DATA PROVIDED –
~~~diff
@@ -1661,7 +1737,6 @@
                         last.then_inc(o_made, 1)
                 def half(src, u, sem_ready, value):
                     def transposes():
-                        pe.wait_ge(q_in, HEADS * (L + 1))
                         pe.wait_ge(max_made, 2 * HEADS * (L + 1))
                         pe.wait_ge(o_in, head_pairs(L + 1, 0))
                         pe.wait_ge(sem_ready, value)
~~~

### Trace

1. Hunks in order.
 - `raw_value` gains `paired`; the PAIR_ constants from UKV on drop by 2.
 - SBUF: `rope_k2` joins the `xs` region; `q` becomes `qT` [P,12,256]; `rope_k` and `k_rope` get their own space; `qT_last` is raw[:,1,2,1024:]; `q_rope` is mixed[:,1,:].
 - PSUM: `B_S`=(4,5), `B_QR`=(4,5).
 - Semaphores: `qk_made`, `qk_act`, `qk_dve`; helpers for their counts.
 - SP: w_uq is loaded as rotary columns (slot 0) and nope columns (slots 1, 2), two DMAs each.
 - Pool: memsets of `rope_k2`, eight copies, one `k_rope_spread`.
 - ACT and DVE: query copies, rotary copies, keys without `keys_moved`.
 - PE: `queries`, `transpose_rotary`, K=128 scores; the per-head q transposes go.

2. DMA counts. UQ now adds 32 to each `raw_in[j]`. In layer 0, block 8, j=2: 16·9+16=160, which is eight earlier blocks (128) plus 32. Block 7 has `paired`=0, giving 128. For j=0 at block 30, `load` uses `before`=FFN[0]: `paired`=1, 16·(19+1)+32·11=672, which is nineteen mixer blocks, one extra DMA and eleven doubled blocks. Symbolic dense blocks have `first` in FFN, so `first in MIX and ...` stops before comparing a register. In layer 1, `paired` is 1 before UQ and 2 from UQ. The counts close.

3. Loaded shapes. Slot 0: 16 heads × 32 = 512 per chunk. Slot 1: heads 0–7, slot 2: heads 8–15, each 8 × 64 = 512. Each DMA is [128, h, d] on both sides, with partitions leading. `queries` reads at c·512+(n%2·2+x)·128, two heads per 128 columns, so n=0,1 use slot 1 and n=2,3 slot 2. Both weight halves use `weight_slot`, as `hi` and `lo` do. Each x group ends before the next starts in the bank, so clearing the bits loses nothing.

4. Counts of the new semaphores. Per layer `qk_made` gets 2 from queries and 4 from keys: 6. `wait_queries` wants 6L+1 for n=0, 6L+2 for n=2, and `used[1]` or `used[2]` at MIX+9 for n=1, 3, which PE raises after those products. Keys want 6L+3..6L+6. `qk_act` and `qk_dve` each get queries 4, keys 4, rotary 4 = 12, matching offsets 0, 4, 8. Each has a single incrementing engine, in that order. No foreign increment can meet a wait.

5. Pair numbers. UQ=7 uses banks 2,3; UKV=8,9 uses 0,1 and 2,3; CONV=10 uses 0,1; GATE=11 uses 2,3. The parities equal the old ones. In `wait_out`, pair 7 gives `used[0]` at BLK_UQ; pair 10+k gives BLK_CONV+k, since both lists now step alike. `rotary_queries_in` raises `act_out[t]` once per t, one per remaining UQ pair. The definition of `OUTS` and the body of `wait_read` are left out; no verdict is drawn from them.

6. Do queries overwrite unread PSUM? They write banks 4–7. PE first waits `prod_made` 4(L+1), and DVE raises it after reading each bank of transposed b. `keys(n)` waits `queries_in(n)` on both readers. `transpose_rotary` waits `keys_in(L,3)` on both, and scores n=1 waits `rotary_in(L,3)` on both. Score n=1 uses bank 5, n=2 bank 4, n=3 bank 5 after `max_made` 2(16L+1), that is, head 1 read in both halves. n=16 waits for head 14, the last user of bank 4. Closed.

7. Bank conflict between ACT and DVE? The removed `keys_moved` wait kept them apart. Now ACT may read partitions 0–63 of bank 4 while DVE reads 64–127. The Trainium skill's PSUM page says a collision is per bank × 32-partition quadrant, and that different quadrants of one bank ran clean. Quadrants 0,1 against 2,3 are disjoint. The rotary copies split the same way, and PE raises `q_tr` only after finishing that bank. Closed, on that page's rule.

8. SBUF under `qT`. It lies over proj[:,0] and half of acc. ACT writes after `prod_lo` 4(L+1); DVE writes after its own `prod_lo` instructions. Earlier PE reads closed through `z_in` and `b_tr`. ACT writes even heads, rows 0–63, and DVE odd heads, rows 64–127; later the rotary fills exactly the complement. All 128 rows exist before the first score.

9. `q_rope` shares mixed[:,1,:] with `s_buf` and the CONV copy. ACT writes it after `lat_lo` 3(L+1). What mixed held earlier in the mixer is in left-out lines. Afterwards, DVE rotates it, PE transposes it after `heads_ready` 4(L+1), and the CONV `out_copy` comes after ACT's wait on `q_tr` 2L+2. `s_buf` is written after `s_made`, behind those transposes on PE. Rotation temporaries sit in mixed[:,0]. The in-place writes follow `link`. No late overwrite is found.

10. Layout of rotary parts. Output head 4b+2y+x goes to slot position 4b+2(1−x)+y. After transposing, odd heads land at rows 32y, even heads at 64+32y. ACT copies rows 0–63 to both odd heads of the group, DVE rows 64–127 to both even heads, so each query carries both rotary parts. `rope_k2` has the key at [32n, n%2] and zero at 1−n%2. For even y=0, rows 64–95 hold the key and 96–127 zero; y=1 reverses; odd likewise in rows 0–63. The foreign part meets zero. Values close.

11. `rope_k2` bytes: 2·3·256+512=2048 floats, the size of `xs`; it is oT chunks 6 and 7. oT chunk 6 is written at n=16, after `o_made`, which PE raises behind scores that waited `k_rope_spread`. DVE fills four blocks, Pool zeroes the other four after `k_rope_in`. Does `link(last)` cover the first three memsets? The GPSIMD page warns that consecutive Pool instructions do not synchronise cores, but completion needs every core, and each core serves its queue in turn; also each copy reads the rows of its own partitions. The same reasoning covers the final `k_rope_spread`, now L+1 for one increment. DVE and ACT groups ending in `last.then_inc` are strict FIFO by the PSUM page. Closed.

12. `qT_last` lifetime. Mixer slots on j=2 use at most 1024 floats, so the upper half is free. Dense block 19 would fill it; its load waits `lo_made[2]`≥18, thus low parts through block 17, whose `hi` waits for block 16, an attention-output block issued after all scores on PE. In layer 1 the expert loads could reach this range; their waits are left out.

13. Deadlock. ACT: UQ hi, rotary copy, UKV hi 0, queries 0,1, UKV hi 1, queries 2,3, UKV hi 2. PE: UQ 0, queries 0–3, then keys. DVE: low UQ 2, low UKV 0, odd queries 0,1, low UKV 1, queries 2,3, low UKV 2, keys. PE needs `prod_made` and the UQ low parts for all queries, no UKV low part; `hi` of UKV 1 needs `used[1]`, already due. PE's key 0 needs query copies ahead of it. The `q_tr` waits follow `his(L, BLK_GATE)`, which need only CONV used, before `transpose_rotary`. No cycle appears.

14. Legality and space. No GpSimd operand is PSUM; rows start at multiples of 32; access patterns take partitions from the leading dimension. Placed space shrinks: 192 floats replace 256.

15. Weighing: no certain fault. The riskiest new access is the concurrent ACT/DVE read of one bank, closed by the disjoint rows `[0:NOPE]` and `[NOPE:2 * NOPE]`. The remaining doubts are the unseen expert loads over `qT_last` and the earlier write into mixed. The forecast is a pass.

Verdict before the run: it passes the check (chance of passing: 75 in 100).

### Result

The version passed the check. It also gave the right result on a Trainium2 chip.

EXERCISE OBJECTIVE – Retype the material in full. Each word must match.

PROBLEM SOLUTION –
~~~diff
@@ -1661,7 +1737,6 @@
                         last.then_inc(o_made, 1)
                 def half(src, u, sem_ready, value):
                     def transposes():
-                        pe.wait_ge(q_in, HEADS * (L + 1))
                         pe.wait_ge(max_made, 2 * HEADS * (L + 1))
                         pe.wait_ge(o_in, head_pairs(L + 1, 0))
                         pe.wait_ge(sem_ready, value)
~~~

### Trace

1. Hunks in order.
 - `raw_value` gains `paired`; the PAIR_ constants from UKV on drop by 2.
 - SBUF: `rope_k2` joins the `xs` region; `q` becomes `qT` [P,12,256]; `rope_k` and `k_rope` get their own space; `qT_last` is raw[:,1,2,1024:]; `q_rope` is mixed[:,1,:].
 - PSUM: `B_S`=(4,5), `B_QR`=(4,5).
 - Semaphores: `qk_made`, `qk_act`, `qk_dve`; helpers for their counts.
 - SP: w_uq is loaded as rotary columns (slot 0) and nope columns (slots 1, 2), two DMAs each.
 - Pool: memsets of `rope_k2`, eight copies, one `k_rope_spread`.
 - ACT and DVE: query copies, rotary copies, keys without `keys_moved`.
 - PE: `queries`, `transpose_rotary`, K=128 scores; the per-head q transposes go.

2. DMA counts. UQ now adds 32 to each `raw_in[j]`. In layer 0, block 8, j=2: 16·9+16=160, which is eight earlier blocks (128) plus 32. Block 7 has `paired`=0, giving 128. For j=0 at block 30, `load` uses `before`=FFN[0]: `paired`=1, 16·(19+1)+32·11=672, which is nineteen mixer blocks, one extra DMA and eleven doubled blocks. Symbolic dense blocks have `first` in FFN, so `first in MIX and ...` stops before comparing a register. In layer 1, `paired` is 1 before UQ and 2 from UQ. The counts close.

3. Loaded shapes. Slot 0: 16 heads × 32 = 512 per chunk. Slot 1: heads 0–7, slot 2: heads 8–15, each 8 × 64 = 512. Each DMA is [128, h, d] on both sides, with partitions leading. `queries` reads at c·512+(n%2·2+x)·128, two heads per 128 columns, so n=0,1 use slot 1 and n=2,3 slot 2. Both weight halves use `weight_slot`, as `hi` and `lo` do. Each x group ends before the next starts in the bank, so clearing the bits loses nothing.

4. Counts of the new semaphores. Per layer `qk_made` gets 2 from queries and 4 from keys: 6. `wait_queries` wants 6L+1 for n=0, 6L+2 for n=2, and `used[1]` or `used[2]` at MIX+9 for n=1, 3, which PE raises after those products. Keys want 6L+3..6L+6. `qk_act` and `qk_dve` each get queries 4, keys 4, rotary 4 = 12, matching offsets 0, 4, 8. Each has a single incrementing engine, in that order. No foreign increment can meet a wait.

5. Pair numbers. UQ=7 uses banks 2,3; UKV=8,9 uses 0,1 and 2,3; CONV=10 uses 0,1; GATE=11 uses 2,3. The parities equal the old ones. In `wait_out`, pair 7 gives `used[0]` at BLK_UQ; pair 10+k gives BLK_CONV+k, since both lists now step alike. `rotary_queries_in` raises `act_out[t]` once per t, one per remaining UQ pair. The definition of `OUTS` and the body of `wait_read` are left out; no verdict is drawn from them.

6. Do queries overwrite unread PSUM? They write banks 4–7. PE first waits `prod_made` 4(L+1), and DVE raises it after reading each bank of transposed b. `keys(n)` waits `queries_in(n)` on both readers. `transpose_rotary` waits `keys_in(L,3)` on both, and scores n=1 waits `rotary_in(L,3)` on both. Score n=1 uses bank 5, n=2 bank 4, n=3 bank 5 after `max_made` 2(16L+1), that is, head 1 read in both halves. n=16 waits for head 14, the last user of bank 4. Closed.

7. Bank conflict between ACT and DVE? The removed `keys_moved` wait kept them apart. Now ACT may read partitions 0–63 of bank 4 while DVE reads 64–127. The Trainium skill's PSUM page says a collision is per bank × 32-partition quadrant, and that different quadrants of one bank ran clean. Quadrants 0,1 against 2,3 are disjoint. The rotary copies split the same way, and PE raises `q_tr` only after finishing that bank. Closed, on that page's rule.

8. SBUF under `qT`. It lies over proj[:,0] and half of acc. ACT writes after `prod_lo` 4(L+1); DVE writes after its own `prod_lo` instructions. Earlier PE reads closed through `z_in` and `b_tr`. ACT writes even heads, rows 0–63, and DVE odd heads, rows 64–127; later the rotary fills exactly the complement. All 128 rows exist before the first score.

9. `q_rope` shares mixed[:,1,:] with `s_buf` and the CONV copy. ACT writes it after `lat_lo` 3(L+1). What mixed held earlier in the mixer is in left-out lines. Afterwards, DVE rotates it, PE transposes it after `heads_ready` 4(L+1), and the CONV `out_copy` comes after ACT's wait on `q_tr` 2L+2. `s_buf` is written after `s_made`, behind those transposes on PE. Rotation temporaries sit in mixed[:,0]. The in-place writes follow `link`. No late overwrite is found.

10. Layout of rotary parts. Output head 4b+2y+x goes to slot position 4b+2(1−x)+y. After transposing, odd heads land at rows 32y, even heads at 64+32y. ACT copies rows 0–63 to both odd heads of the group, DVE rows 64–127 to both even heads, so each query carries both rotary parts. `rope_k2` has the key at [32n, n%2] and zero at 1−n%2. For even y=0, rows 64–95 hold the key and 96–127 zero; y=1 reverses; odd likewise in rows 0–63. The foreign part meets zero. Values close.

11. `rope_k2` bytes: 2·3·256+512=2048 floats, the size of `xs`; it is oT chunks 6 and 7. oT chunk 6 is written at n=16, after `o_made`, which PE raises behind scores that waited `k_rope_spread`. DVE fills four blocks, Pool zeroes the other four after `k_rope_in`. Does `link(last)` cover the first three memsets? The GPSIMD page warns that consecutive Pool instructions do not synchronise cores, but completion needs every core, and each core serves its queue in turn; also each copy reads the rows of its own partitions. The same reasoning covers the final `k_rope_spread`, now L+1 for one increment. DVE and ACT groups ending in `last.then_inc` are strict FIFO by the PSUM page. Closed.

12. `qT_last` lifetime. Mixer slots on j=2 use at most 1024 floats, so the upper half is free. Dense block 19 would fill it; its load waits `lo_made[2]`≥18, thus low parts through block 17, whose `hi` waits for block 16, an attention-output block issued after all scores on PE. In layer 1 the expert loads could reach this range; their waits are left out.

13. Deadlock. ACT: UQ hi, rotary copy, UKV hi 0, queries 0,1, UKV hi 1, queries 2,3, UKV hi 2. PE: UQ 0, queries 0–3, then keys. DVE: low UQ 2, low UKV 0, odd queries 0,1, low UKV 1, queries 2,3, low UKV 2, keys. PE needs `prod_made` and the UQ low parts for all queries, no UKV low part; `hi` of UKV 1 needs `used[1]`, already due. PE's key 0 needs query copies ahead of it. The `q_tr` waits follow `his(L, BLK_GATE)`, which need only CONV used, before `transpose_rotary`. No cycle appears.

14. Legality and space. No GpSimd operand is PSUM; rows start at multiples of 32; access patterns take partitions from the leading dimension. Placed space shrinks: 192 floats replace 256.

15. Weighing: no certain fault. The riskiest new access is the concurrent ACT/DVE read of one bank, closed by the disjoint rows `[0:NOPE]` and `[NOPE:2 * NOPE]`. The remaining doubts are the unseen expert loads over `qT_last` and the earlier write into mixed. The forecast is a pass.

Verdict before the run: it passes the check (chance of passing: 75 in 100).

### Result

The version passed the check. It also gave the right result on a Trainium2 chip.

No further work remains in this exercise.